▶ _TASK PROMPT_:
Where a line of the data holds the word "range", copy that line.

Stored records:
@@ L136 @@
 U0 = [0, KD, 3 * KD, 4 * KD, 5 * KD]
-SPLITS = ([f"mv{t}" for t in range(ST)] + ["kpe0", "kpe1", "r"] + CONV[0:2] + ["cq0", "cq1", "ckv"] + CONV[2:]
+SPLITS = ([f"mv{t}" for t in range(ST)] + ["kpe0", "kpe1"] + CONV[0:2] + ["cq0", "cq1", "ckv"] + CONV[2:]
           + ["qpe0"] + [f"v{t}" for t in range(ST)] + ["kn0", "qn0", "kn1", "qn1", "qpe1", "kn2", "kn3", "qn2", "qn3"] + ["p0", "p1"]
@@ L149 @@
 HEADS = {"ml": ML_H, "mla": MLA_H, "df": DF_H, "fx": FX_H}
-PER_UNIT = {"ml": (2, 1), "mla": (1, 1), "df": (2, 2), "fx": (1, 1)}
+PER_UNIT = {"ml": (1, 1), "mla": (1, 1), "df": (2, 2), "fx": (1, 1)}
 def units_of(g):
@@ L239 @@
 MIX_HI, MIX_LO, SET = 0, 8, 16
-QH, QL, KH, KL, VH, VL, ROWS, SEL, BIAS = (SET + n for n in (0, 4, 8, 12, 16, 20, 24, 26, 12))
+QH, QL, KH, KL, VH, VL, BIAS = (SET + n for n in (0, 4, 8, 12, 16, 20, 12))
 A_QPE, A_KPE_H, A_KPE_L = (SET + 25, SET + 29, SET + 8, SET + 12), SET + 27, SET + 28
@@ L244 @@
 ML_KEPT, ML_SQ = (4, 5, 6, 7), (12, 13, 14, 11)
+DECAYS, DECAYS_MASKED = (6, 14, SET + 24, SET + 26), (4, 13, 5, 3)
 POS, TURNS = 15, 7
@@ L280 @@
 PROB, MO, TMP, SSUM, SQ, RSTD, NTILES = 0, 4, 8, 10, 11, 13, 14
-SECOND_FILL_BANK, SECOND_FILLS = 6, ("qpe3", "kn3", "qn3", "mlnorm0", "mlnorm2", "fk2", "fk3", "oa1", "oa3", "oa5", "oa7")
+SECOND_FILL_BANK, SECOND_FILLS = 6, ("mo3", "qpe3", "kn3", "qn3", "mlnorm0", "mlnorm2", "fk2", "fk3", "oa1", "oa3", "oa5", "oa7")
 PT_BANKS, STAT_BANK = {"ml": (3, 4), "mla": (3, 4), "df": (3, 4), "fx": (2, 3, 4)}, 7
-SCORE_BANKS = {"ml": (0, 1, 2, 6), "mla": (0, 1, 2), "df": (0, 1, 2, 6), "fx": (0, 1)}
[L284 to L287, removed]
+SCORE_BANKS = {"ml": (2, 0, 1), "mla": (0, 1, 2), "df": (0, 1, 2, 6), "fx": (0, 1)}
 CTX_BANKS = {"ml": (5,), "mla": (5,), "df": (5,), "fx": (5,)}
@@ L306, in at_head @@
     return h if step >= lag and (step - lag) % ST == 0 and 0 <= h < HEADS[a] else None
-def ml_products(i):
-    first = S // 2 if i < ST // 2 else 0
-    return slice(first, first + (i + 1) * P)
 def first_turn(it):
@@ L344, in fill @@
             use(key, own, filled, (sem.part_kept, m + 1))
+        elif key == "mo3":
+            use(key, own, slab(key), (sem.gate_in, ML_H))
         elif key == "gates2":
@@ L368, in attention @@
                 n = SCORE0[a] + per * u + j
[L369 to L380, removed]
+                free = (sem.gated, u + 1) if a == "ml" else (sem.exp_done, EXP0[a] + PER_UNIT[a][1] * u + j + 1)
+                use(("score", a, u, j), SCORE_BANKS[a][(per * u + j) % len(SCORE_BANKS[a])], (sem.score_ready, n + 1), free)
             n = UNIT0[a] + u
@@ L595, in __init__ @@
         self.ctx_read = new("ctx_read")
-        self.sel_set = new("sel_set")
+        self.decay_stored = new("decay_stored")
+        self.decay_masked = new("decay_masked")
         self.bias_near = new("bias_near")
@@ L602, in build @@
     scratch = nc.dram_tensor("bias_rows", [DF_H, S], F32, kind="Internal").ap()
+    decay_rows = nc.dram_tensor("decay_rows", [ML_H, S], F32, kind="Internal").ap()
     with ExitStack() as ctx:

▶ _SOLVED PROBLEM_:
-SPLITS = ([f"mv{t}" for t in range(ST)] + ["kpe0", "kpe1", "r"] + CONV[0:2] + ["cq0", "cq1", "ckv"] + CONV[2:]
+SPLITS = ([f"mv{t}" for t in range(ST)] + ["kpe0", "kpe1"] + CONV[0:2] + ["cq0", "cq1", "ckv"] + CONV[2:]
           + ["qpe0"] + [f"v{t}" for t in range(ST)] + ["kn0", "qn0", "kn1", "qn1", "qpe1", "kn2", "kn3", "qn2", "qn3"] + ["p0", "p1"]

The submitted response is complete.